» **DESCRIPTION OF THE TASK**
Below are several records. Retype exactly those lines running from the one with "- (1,0) and" through the one with "needs 4 chunks.", end lines included, and no others.

» **DATASET EXCERPTS**
----

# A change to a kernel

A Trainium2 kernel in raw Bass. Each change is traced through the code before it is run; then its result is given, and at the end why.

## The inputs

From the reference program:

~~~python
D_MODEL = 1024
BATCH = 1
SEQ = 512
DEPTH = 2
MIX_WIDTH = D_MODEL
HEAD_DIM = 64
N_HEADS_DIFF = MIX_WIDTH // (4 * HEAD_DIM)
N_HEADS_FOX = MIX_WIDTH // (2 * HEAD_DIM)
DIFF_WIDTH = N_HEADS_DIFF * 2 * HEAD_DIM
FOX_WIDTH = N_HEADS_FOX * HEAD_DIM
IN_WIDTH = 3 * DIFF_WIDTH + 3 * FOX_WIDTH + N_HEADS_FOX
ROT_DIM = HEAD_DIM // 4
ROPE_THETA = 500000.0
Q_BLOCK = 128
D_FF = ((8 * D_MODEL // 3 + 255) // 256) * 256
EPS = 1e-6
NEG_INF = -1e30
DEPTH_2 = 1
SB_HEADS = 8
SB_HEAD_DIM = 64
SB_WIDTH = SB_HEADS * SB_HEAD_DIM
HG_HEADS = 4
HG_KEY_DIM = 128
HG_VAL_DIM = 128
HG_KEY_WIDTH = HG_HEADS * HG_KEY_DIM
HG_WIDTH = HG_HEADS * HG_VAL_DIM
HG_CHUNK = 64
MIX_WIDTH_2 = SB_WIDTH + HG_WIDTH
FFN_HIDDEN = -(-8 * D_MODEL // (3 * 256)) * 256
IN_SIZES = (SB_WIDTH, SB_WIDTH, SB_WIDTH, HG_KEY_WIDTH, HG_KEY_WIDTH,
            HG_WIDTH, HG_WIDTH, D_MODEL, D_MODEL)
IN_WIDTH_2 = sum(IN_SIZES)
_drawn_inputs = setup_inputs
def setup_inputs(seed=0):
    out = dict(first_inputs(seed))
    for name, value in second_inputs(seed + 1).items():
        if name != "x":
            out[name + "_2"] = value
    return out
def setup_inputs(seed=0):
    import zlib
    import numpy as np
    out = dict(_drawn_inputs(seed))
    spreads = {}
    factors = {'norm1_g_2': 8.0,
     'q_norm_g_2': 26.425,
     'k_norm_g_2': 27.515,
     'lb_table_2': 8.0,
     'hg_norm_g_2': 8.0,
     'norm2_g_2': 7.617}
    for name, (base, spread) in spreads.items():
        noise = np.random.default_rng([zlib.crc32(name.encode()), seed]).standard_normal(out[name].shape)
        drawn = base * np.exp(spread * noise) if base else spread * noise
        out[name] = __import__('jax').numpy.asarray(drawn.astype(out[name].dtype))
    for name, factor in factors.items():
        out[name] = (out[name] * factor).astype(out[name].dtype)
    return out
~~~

----

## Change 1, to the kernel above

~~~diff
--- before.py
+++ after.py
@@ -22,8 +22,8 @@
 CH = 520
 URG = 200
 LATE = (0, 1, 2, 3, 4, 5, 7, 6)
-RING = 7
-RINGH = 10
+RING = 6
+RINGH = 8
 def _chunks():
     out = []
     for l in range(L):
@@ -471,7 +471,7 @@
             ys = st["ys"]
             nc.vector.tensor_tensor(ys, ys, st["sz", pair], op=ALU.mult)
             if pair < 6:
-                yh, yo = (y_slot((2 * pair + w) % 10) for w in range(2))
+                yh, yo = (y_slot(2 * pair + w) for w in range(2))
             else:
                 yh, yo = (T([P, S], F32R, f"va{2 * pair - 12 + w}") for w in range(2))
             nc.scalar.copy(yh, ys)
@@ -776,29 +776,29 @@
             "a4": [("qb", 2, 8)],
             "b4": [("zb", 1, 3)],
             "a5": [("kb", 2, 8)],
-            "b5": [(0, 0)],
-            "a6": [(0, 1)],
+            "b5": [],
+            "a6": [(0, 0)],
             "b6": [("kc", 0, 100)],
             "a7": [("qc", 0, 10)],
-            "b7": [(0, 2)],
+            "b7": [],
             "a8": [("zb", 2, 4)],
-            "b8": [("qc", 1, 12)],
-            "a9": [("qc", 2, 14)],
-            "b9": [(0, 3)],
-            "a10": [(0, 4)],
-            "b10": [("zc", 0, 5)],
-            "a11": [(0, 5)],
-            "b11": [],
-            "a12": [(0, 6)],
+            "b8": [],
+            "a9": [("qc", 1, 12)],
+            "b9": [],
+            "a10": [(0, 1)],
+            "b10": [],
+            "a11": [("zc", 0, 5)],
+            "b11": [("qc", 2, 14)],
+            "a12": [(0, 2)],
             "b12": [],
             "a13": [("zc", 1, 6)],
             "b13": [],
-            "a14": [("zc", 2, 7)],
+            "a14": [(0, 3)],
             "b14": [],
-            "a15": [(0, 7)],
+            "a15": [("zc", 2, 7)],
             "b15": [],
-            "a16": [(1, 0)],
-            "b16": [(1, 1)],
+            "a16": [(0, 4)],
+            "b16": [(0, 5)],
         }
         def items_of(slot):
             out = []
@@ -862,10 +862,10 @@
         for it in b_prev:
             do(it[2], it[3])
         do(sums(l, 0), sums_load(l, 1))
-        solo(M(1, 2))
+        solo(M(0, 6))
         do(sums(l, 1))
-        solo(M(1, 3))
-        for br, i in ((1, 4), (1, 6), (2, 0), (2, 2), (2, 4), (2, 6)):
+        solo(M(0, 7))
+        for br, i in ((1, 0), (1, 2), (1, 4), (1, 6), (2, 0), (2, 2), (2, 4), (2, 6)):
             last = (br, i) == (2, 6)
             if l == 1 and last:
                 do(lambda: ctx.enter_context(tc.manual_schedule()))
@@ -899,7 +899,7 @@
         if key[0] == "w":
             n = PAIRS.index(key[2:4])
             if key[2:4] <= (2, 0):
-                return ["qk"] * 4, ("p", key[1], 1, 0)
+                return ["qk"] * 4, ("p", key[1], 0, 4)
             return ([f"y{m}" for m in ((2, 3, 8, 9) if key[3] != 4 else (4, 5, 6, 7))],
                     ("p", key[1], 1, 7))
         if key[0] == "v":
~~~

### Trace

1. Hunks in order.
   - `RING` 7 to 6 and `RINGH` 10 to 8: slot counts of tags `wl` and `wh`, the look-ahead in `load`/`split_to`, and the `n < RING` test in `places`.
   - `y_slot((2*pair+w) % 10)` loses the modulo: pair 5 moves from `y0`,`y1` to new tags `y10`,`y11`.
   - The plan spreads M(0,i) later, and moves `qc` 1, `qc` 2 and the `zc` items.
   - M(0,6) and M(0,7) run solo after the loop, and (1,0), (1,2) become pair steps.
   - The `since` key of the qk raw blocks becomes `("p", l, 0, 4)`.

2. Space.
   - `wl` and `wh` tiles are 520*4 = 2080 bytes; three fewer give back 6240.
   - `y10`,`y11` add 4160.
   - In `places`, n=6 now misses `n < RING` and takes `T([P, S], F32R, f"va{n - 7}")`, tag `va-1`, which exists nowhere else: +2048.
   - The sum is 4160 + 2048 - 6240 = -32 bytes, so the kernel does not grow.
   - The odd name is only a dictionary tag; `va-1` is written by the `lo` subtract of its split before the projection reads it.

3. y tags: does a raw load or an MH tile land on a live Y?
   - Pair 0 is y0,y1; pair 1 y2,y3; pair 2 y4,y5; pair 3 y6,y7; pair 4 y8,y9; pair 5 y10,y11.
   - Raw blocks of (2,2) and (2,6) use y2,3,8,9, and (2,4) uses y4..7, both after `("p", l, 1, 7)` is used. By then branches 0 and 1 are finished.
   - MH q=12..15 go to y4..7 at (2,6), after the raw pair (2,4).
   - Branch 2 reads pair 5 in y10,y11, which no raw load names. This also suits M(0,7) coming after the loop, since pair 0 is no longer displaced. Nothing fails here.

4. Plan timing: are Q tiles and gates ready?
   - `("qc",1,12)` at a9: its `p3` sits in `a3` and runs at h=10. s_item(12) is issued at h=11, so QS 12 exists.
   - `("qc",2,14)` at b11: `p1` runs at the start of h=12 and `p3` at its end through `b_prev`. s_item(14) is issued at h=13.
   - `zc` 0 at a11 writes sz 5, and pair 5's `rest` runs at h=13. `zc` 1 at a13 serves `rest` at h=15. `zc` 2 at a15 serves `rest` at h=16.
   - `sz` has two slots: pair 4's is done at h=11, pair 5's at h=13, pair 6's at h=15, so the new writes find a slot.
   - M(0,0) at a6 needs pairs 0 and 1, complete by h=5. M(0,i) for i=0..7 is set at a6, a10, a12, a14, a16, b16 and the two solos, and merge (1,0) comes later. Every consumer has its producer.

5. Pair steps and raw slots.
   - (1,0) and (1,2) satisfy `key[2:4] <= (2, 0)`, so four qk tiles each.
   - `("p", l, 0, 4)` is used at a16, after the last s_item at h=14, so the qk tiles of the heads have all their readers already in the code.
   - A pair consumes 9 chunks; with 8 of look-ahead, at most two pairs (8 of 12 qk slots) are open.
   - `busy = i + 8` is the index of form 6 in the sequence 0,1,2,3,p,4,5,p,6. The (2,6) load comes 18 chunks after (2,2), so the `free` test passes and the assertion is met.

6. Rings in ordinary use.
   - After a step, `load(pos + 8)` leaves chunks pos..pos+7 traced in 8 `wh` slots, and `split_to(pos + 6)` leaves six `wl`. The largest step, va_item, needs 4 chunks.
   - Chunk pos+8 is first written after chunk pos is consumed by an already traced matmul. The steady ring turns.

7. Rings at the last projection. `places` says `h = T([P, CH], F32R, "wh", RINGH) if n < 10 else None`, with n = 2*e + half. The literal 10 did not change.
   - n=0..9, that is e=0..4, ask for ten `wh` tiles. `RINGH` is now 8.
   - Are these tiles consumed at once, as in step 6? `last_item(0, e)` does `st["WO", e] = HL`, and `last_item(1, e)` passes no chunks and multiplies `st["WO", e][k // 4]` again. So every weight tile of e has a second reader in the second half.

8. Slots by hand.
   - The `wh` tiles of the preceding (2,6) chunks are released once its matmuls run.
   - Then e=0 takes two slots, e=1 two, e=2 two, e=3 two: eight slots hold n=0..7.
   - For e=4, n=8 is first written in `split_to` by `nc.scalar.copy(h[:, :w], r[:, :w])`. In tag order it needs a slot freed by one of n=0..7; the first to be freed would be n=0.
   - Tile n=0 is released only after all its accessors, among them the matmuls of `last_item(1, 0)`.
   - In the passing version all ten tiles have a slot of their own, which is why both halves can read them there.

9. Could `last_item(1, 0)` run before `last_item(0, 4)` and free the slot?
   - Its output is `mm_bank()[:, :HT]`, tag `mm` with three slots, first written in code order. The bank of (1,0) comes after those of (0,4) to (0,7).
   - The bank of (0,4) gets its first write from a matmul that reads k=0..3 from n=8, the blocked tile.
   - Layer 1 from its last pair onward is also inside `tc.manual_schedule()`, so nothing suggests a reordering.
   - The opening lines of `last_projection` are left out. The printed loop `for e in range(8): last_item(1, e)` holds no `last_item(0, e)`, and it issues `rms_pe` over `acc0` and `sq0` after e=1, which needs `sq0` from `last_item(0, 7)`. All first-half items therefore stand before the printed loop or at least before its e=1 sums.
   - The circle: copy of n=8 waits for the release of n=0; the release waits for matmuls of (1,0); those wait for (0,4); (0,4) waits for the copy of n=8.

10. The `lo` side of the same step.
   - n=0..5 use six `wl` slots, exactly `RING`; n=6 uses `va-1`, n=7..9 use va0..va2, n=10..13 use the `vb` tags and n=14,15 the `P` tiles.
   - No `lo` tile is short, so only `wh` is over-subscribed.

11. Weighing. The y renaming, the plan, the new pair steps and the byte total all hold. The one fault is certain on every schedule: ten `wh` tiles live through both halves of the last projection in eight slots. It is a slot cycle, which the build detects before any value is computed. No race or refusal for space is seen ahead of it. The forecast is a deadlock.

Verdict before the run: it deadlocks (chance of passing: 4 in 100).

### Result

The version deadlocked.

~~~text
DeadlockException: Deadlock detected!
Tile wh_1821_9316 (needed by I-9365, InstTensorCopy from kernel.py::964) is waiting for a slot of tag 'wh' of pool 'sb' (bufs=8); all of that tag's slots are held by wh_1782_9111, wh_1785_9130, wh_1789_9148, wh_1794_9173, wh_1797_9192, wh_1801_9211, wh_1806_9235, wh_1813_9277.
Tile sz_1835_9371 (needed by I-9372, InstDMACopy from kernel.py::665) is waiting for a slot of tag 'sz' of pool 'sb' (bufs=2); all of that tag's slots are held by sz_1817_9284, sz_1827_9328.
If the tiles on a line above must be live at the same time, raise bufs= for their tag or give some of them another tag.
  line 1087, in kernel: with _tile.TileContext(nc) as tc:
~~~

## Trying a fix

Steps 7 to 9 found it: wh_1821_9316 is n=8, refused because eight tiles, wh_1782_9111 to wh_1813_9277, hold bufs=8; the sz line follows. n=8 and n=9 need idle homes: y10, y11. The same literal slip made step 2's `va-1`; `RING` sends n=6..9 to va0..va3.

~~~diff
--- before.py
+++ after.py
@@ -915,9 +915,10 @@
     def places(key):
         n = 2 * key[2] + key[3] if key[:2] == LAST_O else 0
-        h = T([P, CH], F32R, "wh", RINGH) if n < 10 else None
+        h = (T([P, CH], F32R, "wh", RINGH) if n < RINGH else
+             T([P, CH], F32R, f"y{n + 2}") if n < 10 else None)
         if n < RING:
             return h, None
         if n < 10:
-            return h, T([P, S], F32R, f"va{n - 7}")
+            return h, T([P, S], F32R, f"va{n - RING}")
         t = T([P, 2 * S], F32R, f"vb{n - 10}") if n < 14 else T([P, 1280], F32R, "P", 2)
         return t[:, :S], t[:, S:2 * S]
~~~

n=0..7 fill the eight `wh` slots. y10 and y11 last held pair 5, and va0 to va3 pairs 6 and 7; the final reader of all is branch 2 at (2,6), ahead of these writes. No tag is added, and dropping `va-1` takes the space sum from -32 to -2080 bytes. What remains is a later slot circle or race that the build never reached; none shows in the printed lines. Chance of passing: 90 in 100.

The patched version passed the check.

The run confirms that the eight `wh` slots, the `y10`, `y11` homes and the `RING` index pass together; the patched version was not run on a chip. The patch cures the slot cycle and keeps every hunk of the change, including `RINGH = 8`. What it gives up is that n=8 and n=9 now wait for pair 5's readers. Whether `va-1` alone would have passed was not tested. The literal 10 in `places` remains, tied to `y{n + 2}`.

----

» **SOLUTION**
   - (1,0) and (1,2) satisfy `key[2:4] <= (2, 0)`, so four qk tiles each.
   - `("p", l, 0, 4)` is used at a16, after the last s_item at h=14, so the qk tiles of the heads have all their readers already in the code.
   - A pair consumes 9 chunks; with 8 of look-ahead, at most two pairs (8 of 12 qk slots) are open.
   - `busy = i + 8` is the index of form 6 in the sequence 0,1,2,3,p,4,5,p,6. The (2,6) load comes 18 chunks after (2,2), so the `free` test passes and the assertion is met.

6. Rings in ordinary use.
   - After a step, `load(pos + 8)` leaves chunks pos..pos+7 traced in 8 `wh` slots, and `split_to(pos + 6)` leaves six `wl`. The largest step, va_item, needs 4 chunks.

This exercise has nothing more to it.